• **RECORDS FOR THIS EXERCISE**:
____

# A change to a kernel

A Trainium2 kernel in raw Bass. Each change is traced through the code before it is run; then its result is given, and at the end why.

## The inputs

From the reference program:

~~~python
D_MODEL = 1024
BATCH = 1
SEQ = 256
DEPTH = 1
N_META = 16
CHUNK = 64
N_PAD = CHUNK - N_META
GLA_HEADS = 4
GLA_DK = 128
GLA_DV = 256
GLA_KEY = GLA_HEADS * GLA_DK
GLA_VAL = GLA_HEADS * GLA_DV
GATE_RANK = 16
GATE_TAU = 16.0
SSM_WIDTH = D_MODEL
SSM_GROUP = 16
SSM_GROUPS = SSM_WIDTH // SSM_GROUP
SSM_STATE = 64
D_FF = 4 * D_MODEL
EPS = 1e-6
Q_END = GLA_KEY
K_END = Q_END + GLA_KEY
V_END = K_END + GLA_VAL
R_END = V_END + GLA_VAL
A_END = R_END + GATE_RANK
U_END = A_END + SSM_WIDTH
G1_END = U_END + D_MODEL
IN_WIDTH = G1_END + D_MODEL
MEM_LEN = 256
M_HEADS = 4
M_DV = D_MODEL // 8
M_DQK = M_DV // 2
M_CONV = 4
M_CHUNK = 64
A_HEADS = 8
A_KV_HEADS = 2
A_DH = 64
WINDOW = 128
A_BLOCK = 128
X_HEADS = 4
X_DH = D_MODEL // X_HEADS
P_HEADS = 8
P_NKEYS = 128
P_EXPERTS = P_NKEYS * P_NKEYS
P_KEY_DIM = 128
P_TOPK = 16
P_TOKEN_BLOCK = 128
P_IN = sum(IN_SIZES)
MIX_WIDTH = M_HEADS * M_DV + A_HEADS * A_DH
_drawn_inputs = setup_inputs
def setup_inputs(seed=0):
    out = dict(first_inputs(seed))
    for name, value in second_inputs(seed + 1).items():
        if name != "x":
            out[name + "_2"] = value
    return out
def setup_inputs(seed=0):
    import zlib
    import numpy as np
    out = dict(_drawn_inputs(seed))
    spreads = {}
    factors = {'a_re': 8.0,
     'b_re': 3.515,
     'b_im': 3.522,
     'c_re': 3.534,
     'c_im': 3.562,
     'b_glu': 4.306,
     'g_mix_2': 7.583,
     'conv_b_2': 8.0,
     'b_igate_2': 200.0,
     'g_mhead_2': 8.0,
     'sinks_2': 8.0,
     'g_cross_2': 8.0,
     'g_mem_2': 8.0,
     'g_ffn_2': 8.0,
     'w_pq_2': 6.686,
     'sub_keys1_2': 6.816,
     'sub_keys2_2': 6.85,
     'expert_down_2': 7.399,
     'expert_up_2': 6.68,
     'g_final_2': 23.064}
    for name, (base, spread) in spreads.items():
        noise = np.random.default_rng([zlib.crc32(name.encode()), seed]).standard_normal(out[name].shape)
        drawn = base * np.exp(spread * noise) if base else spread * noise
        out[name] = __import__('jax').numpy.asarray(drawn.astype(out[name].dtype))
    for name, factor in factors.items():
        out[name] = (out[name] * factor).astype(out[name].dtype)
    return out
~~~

____

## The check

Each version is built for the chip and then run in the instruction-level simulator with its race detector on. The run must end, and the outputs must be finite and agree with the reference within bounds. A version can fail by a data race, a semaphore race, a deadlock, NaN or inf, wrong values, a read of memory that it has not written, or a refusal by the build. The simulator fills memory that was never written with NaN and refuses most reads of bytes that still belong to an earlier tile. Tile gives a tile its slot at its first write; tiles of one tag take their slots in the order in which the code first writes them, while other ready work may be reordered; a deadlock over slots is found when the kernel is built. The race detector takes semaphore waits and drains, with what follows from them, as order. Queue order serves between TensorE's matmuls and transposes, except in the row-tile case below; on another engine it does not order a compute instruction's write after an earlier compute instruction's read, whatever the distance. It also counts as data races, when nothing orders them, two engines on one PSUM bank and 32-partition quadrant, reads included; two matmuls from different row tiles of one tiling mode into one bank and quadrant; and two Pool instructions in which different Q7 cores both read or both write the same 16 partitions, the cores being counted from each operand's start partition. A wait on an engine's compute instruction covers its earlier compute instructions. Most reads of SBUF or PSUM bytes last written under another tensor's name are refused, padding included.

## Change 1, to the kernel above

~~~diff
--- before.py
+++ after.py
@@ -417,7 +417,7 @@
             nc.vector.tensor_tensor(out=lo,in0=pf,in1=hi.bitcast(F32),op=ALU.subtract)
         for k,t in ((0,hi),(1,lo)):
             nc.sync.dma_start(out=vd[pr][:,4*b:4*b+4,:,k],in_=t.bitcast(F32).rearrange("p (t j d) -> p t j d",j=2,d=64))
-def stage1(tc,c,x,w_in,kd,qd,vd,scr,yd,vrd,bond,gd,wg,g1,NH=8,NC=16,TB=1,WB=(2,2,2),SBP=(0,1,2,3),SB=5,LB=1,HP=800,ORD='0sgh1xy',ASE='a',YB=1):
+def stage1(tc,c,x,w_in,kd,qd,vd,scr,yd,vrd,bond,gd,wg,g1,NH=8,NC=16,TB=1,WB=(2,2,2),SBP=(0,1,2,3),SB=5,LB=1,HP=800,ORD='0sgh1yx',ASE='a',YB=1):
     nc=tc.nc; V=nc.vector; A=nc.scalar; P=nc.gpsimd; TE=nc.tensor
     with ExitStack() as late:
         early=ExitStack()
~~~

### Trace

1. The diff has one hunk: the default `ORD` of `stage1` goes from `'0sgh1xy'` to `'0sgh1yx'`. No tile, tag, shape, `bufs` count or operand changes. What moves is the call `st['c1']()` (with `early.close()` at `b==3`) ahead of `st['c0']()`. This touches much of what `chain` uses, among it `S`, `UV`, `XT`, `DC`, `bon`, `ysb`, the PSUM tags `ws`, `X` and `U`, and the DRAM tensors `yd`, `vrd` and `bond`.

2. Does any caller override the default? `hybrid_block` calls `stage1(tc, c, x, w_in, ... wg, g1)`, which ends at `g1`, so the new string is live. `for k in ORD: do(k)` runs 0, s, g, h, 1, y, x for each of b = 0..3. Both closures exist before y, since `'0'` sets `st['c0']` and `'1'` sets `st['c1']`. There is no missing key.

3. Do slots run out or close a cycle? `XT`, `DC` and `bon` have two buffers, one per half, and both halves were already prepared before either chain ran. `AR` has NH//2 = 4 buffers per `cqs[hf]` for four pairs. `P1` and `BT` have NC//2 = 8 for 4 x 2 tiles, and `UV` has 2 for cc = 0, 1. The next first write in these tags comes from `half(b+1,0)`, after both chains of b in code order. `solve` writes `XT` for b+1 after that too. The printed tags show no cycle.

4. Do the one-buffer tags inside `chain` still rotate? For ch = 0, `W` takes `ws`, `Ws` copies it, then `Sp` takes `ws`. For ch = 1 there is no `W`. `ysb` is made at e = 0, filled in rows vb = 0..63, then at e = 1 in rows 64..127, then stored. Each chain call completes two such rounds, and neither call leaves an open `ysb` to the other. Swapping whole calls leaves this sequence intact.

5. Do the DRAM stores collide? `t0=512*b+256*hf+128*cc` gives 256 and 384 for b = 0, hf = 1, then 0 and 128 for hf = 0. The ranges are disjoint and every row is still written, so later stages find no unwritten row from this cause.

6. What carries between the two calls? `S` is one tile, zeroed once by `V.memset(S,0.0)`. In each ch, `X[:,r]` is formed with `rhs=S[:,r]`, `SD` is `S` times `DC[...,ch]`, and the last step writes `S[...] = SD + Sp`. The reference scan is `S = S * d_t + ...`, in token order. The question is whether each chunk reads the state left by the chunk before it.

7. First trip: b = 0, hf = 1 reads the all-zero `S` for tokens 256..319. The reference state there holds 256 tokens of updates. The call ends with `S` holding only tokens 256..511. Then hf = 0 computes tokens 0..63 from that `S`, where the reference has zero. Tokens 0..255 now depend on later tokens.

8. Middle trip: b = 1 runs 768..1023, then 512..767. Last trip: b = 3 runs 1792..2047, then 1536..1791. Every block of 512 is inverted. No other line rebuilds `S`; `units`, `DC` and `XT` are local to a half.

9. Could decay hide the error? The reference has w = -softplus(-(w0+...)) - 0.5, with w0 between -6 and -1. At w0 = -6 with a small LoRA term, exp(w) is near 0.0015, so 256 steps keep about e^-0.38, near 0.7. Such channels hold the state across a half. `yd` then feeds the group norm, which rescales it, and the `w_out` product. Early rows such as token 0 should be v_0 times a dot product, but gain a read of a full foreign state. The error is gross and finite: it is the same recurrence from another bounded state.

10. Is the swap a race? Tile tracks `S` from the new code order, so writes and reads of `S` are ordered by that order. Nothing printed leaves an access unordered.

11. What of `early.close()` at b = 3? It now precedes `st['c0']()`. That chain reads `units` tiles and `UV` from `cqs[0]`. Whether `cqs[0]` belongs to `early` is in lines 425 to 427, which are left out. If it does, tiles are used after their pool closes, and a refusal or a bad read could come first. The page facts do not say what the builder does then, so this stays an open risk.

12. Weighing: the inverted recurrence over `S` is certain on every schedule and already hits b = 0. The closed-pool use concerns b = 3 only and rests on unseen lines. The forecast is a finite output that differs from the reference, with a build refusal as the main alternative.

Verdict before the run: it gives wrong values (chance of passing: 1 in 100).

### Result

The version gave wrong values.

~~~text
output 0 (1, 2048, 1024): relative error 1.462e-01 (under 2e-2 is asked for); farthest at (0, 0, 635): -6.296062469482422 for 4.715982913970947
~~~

____

As the answer, set down only the lines from the data above between the one holding "SSM_WIDTH = D_MODEL" and the one holding "X_HEADS = 4", inclusive, exactly as they read.

• **TASK OUTPUT**:
SSM_WIDTH = D_MODEL
SSM_GROUP = 16
SSM_GROUPS = SSM_WIDTH // SSM_GROUP
SSM_STATE = 64
D_FF = 4 * D_MODEL
EPS = 1e-6
Q_END = GLA_KEY
K_END = Q_END + GLA_KEY
V_END = K_END + GLA_VAL
R_END = V_END + GLA_VAL
A_END = R_END + GATE_RANK
U_END = A_END + SSM_WIDTH
G1_END = U_END + D_MODEL
IN_WIDTH = G1_END + D_MODEL
MEM_LEN = 256
M_HEADS = 4
M_DV = D_MODEL // 8
M_DQK = M_DV // 2
M_CONV = 4
M_CHUNK = 64
A_HEADS = 8
A_KV_HEADS = 2
A_DH = 64
WINDOW = 128
A_BLOCK = 128
X_HEADS = 4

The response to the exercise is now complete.